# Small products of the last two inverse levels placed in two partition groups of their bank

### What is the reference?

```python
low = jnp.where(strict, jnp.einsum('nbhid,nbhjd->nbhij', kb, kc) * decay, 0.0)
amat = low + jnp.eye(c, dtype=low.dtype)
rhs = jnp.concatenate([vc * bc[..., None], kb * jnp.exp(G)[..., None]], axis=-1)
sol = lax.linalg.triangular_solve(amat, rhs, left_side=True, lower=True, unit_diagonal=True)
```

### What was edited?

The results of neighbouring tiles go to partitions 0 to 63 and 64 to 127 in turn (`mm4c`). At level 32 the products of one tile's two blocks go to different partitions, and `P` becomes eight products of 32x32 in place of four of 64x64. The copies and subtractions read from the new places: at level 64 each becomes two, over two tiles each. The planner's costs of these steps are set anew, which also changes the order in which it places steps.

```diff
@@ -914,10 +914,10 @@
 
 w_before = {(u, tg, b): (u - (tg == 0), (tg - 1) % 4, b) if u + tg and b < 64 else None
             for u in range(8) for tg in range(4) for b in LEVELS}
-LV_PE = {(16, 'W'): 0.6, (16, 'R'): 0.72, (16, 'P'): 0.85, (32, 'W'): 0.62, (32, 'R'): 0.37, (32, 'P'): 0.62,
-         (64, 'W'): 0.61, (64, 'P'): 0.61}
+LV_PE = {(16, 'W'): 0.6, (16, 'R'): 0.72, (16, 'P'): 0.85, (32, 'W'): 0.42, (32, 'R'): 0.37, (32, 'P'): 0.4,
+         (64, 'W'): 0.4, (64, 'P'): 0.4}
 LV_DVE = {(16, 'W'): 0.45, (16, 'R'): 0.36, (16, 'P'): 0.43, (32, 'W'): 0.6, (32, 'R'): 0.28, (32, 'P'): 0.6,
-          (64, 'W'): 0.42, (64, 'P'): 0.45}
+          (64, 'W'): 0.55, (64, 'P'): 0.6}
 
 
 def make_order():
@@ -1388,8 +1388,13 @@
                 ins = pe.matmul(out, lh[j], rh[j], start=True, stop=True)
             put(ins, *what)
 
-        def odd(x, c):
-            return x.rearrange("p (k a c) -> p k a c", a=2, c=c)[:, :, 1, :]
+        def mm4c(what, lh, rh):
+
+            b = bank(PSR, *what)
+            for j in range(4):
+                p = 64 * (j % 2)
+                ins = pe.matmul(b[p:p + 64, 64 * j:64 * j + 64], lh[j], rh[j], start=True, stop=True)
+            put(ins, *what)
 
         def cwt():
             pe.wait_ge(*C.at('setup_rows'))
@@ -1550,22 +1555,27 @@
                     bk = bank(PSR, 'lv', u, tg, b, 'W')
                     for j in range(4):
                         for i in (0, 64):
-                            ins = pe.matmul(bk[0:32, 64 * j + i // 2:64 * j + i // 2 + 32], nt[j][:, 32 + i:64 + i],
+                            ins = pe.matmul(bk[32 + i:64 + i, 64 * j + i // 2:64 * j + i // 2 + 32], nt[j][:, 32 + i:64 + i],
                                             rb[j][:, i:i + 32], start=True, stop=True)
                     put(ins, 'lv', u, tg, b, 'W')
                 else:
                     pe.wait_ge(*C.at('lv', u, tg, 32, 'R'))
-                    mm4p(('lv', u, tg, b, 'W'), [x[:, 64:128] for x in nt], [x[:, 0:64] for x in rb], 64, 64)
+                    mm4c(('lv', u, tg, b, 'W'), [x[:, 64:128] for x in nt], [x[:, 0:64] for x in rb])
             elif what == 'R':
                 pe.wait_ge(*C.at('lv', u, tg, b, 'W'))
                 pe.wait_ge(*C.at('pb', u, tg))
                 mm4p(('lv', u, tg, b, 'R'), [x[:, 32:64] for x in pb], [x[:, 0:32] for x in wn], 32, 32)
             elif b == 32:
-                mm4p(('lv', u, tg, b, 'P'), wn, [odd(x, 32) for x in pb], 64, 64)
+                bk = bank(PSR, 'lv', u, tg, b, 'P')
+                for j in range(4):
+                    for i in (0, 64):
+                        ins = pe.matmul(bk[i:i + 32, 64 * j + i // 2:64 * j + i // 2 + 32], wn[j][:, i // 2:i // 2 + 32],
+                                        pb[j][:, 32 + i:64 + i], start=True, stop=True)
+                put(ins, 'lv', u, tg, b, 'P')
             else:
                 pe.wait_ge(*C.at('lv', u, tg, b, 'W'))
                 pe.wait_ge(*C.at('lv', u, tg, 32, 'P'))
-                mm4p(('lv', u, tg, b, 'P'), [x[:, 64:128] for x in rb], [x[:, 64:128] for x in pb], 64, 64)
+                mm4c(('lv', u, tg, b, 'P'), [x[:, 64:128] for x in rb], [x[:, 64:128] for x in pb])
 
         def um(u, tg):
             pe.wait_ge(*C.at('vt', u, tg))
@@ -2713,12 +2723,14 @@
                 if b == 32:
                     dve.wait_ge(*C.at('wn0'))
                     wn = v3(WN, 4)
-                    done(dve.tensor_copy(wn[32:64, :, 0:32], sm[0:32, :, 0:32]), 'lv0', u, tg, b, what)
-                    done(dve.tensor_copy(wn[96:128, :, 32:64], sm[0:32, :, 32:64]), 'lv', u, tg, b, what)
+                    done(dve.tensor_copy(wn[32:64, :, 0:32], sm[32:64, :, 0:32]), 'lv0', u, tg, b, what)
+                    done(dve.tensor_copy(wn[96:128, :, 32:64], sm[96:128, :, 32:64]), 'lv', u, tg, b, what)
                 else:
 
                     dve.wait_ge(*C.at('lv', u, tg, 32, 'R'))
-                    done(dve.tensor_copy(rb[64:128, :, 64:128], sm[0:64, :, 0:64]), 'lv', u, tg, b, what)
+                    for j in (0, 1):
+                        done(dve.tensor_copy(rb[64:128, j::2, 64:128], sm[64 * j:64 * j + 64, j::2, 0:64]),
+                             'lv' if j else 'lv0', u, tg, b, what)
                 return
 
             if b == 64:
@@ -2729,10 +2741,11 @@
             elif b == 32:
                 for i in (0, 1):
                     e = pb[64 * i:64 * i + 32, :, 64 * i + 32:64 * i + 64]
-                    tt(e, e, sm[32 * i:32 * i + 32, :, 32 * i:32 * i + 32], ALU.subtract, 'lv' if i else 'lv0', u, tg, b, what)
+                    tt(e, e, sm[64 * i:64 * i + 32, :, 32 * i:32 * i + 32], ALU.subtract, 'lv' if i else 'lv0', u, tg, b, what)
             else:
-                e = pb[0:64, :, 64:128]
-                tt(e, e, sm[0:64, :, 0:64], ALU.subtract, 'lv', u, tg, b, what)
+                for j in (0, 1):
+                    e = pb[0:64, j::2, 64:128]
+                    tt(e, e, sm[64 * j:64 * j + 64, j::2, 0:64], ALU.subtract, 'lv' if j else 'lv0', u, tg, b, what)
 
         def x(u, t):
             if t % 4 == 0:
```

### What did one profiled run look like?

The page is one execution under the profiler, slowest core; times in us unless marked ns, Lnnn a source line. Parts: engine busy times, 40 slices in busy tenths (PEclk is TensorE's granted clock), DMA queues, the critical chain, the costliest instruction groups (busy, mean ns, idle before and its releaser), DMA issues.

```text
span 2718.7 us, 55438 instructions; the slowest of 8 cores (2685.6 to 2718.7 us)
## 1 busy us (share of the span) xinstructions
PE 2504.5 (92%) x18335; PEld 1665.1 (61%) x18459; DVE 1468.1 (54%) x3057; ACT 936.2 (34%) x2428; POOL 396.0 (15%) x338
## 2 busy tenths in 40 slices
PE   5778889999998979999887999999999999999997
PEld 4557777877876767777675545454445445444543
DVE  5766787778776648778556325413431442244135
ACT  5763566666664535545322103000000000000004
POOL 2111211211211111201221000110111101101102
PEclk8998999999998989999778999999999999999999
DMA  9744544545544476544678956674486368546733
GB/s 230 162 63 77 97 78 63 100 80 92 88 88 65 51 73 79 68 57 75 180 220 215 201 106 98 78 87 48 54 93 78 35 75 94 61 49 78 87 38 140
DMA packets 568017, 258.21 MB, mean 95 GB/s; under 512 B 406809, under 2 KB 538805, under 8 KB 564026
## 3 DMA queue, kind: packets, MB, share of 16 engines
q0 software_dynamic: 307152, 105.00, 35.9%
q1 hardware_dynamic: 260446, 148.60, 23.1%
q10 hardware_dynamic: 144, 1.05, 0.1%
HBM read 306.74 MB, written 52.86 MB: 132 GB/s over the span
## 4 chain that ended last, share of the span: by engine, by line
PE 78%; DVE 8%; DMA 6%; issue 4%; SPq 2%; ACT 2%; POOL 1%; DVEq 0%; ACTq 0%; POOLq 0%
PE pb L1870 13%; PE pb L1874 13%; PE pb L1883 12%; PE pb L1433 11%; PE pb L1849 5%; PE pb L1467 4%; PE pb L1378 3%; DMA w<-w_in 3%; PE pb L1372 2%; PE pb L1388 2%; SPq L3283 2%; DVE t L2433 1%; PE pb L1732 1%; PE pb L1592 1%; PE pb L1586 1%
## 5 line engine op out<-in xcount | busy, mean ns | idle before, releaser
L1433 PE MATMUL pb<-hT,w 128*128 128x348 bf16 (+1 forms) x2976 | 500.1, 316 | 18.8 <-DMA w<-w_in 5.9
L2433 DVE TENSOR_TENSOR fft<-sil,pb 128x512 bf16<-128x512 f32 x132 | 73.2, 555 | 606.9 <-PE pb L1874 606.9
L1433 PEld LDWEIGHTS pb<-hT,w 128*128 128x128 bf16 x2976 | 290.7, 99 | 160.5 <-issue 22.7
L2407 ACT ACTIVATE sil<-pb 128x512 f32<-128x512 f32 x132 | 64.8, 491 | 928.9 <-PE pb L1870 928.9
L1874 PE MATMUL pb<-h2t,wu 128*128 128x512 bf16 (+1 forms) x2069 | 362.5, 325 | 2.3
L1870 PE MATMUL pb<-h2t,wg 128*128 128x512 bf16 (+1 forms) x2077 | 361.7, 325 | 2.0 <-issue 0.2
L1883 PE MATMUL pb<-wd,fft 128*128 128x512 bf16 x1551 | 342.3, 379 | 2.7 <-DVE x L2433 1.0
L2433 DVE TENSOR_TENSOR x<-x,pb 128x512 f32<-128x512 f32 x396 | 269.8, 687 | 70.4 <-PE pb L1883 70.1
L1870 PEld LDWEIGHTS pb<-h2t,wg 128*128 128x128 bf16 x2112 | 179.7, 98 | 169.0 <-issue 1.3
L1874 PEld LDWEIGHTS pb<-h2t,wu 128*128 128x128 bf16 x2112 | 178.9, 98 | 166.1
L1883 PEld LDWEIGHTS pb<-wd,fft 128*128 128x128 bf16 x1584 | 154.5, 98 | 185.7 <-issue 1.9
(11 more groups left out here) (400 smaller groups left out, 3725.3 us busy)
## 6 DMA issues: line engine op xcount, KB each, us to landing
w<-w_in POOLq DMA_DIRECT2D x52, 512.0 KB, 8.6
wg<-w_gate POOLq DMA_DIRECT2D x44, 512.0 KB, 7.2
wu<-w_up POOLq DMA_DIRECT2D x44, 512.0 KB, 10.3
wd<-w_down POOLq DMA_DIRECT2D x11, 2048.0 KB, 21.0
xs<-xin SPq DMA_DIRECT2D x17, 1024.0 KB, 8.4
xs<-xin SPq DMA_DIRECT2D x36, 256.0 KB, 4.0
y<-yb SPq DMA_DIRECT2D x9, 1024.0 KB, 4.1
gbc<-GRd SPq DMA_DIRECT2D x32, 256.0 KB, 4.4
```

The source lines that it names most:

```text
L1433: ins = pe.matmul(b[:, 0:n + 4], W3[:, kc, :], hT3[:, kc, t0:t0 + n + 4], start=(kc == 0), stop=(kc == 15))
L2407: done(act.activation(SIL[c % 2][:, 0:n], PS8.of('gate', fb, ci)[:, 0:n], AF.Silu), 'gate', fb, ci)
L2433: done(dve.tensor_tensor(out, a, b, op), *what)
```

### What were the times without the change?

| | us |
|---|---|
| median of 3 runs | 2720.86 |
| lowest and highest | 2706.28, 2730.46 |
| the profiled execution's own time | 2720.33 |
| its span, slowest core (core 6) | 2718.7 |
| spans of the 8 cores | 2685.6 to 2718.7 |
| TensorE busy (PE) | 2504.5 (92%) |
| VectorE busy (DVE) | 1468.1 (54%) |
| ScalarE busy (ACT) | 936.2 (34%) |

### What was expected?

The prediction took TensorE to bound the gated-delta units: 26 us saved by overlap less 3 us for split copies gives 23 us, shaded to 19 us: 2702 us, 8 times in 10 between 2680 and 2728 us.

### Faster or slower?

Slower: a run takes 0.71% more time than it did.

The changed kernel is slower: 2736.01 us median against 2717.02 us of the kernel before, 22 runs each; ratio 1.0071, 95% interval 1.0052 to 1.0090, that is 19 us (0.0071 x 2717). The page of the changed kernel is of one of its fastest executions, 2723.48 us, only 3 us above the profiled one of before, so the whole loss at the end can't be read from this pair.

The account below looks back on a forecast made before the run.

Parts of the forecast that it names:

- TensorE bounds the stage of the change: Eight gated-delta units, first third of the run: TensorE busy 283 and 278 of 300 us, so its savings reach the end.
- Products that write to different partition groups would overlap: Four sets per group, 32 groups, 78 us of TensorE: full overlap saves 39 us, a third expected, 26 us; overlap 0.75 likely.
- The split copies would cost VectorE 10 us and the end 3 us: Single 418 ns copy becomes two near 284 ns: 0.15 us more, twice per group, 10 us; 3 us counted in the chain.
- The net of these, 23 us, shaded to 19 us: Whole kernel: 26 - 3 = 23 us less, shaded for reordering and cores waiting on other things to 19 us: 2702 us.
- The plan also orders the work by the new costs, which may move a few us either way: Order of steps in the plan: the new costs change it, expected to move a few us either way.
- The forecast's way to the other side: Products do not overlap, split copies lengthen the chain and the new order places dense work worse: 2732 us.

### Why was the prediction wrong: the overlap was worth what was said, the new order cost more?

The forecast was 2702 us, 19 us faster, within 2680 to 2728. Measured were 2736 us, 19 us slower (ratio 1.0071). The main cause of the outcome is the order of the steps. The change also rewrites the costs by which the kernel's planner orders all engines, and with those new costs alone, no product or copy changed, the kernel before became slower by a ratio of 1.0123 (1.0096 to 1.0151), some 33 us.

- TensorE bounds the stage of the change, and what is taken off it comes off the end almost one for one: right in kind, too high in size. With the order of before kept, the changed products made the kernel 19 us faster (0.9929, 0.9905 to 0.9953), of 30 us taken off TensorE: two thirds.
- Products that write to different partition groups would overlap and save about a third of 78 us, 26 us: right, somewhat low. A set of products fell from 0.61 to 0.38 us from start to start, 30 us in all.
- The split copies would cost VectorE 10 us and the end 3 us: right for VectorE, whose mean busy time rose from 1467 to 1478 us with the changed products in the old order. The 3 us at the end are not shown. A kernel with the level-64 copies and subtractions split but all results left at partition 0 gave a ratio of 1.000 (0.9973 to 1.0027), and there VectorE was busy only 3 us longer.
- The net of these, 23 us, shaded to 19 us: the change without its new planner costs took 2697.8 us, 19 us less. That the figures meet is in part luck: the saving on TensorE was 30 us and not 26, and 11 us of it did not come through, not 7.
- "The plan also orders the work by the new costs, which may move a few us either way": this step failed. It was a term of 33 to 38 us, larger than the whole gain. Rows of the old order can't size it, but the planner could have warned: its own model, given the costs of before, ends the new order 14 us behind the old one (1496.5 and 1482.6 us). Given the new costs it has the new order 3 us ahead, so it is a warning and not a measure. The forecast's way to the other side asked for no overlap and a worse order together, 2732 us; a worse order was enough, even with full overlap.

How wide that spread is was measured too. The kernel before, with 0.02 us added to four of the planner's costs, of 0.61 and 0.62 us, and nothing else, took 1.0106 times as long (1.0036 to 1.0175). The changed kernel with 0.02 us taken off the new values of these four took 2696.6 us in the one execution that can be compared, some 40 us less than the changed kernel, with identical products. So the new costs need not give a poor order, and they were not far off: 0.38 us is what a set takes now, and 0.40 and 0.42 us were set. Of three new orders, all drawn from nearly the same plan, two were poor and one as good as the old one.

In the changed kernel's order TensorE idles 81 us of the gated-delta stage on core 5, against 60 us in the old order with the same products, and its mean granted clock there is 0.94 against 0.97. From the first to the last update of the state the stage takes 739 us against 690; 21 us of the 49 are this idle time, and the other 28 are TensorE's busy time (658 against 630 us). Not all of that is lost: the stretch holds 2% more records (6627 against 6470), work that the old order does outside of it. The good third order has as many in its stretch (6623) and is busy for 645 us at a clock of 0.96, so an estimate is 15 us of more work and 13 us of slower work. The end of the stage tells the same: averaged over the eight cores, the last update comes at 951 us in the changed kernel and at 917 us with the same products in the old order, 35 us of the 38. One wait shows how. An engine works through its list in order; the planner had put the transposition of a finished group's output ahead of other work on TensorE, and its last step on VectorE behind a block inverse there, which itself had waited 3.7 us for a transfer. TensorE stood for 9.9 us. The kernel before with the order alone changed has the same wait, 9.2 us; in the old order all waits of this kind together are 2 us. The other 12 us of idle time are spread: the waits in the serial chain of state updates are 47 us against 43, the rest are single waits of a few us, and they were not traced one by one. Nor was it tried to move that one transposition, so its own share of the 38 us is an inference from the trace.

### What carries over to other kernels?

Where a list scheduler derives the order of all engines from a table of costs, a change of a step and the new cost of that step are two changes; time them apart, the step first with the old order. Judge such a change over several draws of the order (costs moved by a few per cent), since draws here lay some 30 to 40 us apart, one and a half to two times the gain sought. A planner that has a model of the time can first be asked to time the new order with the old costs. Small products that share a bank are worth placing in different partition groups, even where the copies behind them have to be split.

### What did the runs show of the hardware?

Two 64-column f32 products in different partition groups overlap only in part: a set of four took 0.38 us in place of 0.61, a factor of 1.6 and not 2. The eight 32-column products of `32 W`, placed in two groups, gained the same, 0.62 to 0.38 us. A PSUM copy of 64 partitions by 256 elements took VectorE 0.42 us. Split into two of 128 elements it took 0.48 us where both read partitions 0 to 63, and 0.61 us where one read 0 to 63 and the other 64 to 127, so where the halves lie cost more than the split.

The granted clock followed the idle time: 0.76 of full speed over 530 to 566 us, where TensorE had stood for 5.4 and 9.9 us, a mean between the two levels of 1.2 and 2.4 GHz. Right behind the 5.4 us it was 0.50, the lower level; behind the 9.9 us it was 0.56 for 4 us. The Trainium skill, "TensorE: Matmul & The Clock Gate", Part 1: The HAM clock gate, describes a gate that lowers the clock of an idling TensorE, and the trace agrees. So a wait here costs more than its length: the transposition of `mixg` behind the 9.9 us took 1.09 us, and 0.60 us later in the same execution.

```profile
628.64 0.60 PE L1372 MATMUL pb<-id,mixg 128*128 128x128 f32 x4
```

━━━━━━

Problem to work on: Looking at the listing above, which lines hold "engines"? Copy every such line.

Task response:
## 3 DMA queue, kind: packets, MB, share of 16 engines
The forecast was 2702 us, 19 us faster, within 2680 to 2728. Measured were 2736 us, 19 us slower (ratio 1.0071). The main cause of the outcome is the order of the steps. The change also rewrites the costs by which the kernel's planner orders all engines, and with those new costs alone, no product or copy changed, the kernel before became slower by a ratio of 1.0123 (1.0096 to 1.0151), some 33 us.
Where a list scheduler derives the order of all engines from a table of costs, a change of a step and the new cost of that step are two changes; time them apart, the step first with the old order. Judge such a change over several draws of the order (costs moved by a few per cent), since draws here lay some 30 to 40 us apart, one and a half to two times the gain sought. A planner that has a model of the time can first be asked to time the new order with the old costs. Small products that share a bank are worth placing in different partition groups, even where the copies behind them have to be split.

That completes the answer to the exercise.